Exercise instructions: Retype every line of the data, keeping each word exactly.

(Extracted records)
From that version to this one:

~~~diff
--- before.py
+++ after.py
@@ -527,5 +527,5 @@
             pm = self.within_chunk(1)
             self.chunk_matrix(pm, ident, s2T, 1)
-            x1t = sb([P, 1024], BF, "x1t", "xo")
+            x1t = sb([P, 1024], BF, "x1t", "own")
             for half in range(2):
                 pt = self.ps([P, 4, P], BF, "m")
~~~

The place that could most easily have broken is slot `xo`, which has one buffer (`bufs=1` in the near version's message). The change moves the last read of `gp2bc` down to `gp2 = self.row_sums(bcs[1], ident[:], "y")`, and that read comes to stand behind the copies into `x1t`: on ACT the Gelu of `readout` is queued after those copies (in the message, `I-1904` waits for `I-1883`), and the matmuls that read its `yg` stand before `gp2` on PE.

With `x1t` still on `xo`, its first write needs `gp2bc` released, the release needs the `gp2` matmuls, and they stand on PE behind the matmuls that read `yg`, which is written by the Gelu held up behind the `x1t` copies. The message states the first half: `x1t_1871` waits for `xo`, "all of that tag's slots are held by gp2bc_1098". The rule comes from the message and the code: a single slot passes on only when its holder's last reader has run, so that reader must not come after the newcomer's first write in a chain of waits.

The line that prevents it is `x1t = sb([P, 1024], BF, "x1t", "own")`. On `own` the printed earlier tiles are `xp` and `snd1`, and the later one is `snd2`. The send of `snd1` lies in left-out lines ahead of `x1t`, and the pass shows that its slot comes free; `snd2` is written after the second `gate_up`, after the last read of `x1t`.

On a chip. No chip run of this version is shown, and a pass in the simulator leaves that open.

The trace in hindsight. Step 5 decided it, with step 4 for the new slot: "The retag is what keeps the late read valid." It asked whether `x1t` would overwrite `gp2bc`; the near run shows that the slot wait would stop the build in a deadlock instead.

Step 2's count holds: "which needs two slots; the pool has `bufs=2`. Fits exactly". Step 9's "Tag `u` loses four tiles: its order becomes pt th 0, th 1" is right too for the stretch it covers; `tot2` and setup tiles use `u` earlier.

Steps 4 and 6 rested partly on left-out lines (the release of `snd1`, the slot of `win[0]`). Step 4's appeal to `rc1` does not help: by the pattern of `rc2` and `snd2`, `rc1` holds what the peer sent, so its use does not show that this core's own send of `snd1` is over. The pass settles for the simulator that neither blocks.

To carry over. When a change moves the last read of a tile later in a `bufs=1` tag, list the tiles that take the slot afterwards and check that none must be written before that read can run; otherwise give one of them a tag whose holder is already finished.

Written response:
From that version to this one:

~~~diff
--- before.py
+++ after.py
@@ -527,5 +527,5 @@
             pm = self.within_chunk(1)
             self.chunk_matrix(pm, ident, s2T, 1)
-            x1t = sb([P, 1024], BF, "x1t", "xo")
+            x1t = sb([P, 1024], BF, "x1t", "own")
             for half in range(2):
                 pt = self.ps([P, 4, P], BF, "m")
~~~

The place that could most easily have broken is slot `xo`, which has one buffer (`bufs=1` in the near version's message). The change moves the last read of `gp2bc` down to `gp2 = self.row_sums(bcs[1], ident[:], "y")`, and that read comes to stand behind the copies into `x1t`: on ACT the Gelu of `readout` is queued after those copies (in the message, `I-1904` waits for `I-1883`), and the matmuls that read its `yg` stand before `gp2` on PE.

With `x1t` still on `xo`, its first write needs `gp2bc` released, the release needs the `gp2` matmuls, and they stand on PE behind the matmuls that read `yg`, which is written by the Gelu held up behind the `x1t` copies. The message states the first half: `x1t_1871` waits for `xo`, "all of that tag's slots are held by gp2bc_1098". The rule comes from the message and the code: a single slot passes on only when its holder's last reader has run, so that reader must not come after the newcomer's first write in a chain of waits.

The line that prevents it is `x1t = sb([P, 1024], BF, "x1t", "own")`. On `own` the printed earlier tiles are `xp` and `snd1`, and the later one is `snd2`. The send of `snd1` lies in left-out lines ahead of `x1t`, and the pass shows that its slot comes free; `snd2` is written after the second `gate_up`, after the last read of `x1t`.

On a chip. No chip run of this version is shown, and a pass in the simulator leaves that open.

The trace in hindsight. Step 5 decided it, with step 4 for the new slot: "The retag is what keeps the late read valid." It asked whether `x1t` would overwrite `gp2bc`; the near run shows that the slot wait would stop the build in a deadlock instead.

Step 2's count holds: "which needs two slots; the pool has `bufs=2`. Fits exactly". Step 9's "Tag `u` loses four tiles: its order becomes pt th 0, th 1" is right too for the stretch it covers; `tot2` and setup tiles use `u` earlier.

Steps 4 and 6 rested partly on left-out lines (the release of `snd1`, the slot of `win[0]`). Step 4's appeal to `rc1` does not help: by the pattern of `rc2` and `snd2`, `rc1` holds what the peer sent, so its use does not show that this core's own send of `snd1` is over. The pass settles for the simulator that neither blocks.

To carry over. When a change moves the last read of a tile later in a `bufs=1` tag, list the tiles that take the slot afterwards and check that none must be written before that read can run; otherwise give one of them a tag whose holder is already finished.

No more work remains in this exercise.